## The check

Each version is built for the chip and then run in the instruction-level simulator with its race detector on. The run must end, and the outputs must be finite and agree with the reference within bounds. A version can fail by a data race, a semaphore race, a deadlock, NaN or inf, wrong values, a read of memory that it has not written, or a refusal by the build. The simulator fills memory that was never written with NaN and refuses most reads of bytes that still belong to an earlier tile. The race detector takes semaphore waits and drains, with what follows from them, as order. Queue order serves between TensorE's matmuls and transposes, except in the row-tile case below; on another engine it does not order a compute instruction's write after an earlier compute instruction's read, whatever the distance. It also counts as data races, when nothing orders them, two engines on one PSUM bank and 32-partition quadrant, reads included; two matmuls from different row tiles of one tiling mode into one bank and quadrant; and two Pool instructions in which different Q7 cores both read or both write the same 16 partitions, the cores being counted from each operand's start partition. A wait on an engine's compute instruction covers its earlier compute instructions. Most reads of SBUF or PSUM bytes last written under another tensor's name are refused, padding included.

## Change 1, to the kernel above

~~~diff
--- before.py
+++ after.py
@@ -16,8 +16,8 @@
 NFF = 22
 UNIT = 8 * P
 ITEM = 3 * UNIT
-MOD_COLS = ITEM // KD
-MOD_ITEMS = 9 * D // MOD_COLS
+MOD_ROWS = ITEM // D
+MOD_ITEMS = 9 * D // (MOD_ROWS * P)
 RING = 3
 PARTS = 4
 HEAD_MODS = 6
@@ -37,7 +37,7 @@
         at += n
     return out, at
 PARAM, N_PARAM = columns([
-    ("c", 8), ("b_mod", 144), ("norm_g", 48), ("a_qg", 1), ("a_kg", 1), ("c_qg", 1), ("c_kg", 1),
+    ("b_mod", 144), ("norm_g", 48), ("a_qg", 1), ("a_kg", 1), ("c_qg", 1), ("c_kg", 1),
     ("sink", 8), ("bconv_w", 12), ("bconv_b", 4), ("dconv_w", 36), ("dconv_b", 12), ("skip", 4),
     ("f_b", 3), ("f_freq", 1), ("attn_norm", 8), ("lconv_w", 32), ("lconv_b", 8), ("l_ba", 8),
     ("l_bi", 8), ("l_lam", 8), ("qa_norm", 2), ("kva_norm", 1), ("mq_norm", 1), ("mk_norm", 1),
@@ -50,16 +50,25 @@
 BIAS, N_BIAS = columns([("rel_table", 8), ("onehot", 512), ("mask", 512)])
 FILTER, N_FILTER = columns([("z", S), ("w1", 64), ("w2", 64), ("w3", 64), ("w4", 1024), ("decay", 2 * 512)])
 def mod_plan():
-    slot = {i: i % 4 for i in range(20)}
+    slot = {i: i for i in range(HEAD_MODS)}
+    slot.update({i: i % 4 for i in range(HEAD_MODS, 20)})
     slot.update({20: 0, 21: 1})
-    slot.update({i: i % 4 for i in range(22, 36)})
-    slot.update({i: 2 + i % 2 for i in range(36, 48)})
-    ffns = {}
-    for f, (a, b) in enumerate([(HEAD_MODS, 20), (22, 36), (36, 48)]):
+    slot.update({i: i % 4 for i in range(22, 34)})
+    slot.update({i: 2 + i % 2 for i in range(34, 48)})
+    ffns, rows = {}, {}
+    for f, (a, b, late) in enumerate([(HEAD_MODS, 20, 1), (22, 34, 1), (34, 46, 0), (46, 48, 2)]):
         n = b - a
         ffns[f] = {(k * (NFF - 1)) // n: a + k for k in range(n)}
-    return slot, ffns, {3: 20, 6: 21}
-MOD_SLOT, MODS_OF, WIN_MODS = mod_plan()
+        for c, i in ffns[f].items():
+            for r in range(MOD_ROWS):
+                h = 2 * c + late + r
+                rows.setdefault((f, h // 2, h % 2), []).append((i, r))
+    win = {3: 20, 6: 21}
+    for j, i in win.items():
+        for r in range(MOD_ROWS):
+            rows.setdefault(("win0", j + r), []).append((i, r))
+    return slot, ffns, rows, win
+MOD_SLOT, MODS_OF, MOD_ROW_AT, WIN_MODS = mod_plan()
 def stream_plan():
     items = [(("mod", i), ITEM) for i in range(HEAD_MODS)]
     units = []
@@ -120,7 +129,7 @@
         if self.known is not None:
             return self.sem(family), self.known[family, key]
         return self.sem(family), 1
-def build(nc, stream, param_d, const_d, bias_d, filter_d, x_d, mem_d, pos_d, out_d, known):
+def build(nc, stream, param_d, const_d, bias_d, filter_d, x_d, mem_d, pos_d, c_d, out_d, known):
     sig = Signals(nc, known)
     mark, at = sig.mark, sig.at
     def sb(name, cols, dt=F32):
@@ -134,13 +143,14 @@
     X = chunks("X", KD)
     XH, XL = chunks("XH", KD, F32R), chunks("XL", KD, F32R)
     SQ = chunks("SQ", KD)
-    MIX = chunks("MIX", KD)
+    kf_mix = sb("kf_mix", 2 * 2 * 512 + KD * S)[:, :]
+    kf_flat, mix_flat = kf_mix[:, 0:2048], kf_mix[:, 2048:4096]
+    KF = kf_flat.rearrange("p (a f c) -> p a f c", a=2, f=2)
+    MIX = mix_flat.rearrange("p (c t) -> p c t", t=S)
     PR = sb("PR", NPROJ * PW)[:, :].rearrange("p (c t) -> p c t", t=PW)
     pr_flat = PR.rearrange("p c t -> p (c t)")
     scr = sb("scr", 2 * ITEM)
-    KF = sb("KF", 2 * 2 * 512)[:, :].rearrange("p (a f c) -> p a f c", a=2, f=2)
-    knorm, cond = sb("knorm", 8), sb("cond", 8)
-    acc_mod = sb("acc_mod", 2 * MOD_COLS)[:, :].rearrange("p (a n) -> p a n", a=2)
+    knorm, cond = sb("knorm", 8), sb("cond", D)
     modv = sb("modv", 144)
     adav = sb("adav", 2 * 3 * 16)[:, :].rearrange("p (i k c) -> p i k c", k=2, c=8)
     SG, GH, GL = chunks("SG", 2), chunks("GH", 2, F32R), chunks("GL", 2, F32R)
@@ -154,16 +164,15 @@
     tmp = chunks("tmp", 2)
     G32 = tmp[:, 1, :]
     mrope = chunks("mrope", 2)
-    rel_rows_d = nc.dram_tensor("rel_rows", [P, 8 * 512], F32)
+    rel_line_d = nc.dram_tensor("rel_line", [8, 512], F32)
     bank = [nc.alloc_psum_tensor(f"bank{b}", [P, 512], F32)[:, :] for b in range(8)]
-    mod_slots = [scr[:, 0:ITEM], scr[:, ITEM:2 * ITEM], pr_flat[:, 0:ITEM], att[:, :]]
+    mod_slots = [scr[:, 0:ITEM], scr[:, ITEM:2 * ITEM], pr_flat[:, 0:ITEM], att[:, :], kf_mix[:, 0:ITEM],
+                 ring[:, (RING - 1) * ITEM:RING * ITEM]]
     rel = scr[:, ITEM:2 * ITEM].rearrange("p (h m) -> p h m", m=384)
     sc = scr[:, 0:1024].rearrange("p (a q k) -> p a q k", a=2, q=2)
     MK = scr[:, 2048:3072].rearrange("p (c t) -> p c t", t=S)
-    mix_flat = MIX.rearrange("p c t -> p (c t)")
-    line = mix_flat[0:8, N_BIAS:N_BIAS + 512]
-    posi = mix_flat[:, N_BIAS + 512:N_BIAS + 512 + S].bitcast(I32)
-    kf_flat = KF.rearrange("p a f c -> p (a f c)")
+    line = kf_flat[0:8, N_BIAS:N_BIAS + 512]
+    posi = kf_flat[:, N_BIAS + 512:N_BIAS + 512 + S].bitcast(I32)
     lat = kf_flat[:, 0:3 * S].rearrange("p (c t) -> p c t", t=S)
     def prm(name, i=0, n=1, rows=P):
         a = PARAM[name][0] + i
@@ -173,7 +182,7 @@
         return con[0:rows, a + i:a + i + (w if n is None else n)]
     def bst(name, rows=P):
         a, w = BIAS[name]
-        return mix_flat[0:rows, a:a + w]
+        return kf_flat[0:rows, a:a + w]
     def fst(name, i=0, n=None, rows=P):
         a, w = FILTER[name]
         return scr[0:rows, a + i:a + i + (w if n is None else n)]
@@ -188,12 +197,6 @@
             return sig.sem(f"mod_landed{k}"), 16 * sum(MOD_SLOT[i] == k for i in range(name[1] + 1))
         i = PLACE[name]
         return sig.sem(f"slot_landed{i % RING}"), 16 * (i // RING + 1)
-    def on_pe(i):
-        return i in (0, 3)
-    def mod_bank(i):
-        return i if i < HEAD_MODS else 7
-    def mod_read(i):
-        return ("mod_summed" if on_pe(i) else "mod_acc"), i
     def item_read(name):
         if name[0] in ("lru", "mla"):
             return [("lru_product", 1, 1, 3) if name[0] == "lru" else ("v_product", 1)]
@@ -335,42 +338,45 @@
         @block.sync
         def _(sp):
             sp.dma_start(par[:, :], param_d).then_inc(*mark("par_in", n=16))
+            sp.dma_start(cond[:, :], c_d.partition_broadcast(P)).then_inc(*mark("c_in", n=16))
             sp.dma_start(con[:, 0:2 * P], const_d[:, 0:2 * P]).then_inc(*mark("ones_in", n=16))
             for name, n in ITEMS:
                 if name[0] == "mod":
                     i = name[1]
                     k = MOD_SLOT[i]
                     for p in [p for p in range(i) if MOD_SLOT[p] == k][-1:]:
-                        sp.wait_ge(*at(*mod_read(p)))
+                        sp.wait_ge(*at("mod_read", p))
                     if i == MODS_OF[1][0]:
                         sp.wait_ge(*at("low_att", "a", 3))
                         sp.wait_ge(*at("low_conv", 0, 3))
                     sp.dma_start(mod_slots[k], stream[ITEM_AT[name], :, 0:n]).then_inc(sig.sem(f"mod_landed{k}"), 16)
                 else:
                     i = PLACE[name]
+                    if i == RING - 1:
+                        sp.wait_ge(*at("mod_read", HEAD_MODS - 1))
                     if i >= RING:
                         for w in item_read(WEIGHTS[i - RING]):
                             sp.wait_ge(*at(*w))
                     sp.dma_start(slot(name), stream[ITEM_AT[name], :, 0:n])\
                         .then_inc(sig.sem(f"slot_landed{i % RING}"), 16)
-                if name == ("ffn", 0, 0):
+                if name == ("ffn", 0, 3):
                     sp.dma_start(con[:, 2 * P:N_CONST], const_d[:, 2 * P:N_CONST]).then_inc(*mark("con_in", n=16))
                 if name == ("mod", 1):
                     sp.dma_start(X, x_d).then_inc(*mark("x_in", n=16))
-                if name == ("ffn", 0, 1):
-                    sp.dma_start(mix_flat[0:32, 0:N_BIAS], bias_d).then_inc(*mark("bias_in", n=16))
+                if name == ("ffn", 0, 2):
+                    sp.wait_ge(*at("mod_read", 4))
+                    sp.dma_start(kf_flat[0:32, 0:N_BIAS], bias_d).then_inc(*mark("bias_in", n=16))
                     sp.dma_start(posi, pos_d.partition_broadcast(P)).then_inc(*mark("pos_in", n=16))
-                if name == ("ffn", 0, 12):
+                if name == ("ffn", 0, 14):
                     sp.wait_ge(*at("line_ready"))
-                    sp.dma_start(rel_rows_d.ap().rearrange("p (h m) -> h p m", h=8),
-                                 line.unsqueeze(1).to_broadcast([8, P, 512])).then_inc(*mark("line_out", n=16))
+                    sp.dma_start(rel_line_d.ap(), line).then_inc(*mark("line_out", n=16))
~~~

________________

Each line holding "append" should be copied from the material above.

# ANSWER TO THE EXERCISE:
+                rows.setdefault((f, h // 2, h % 2), []).append((i, r))
+            rows.setdefault(("win0", j + r), []).append((i, r))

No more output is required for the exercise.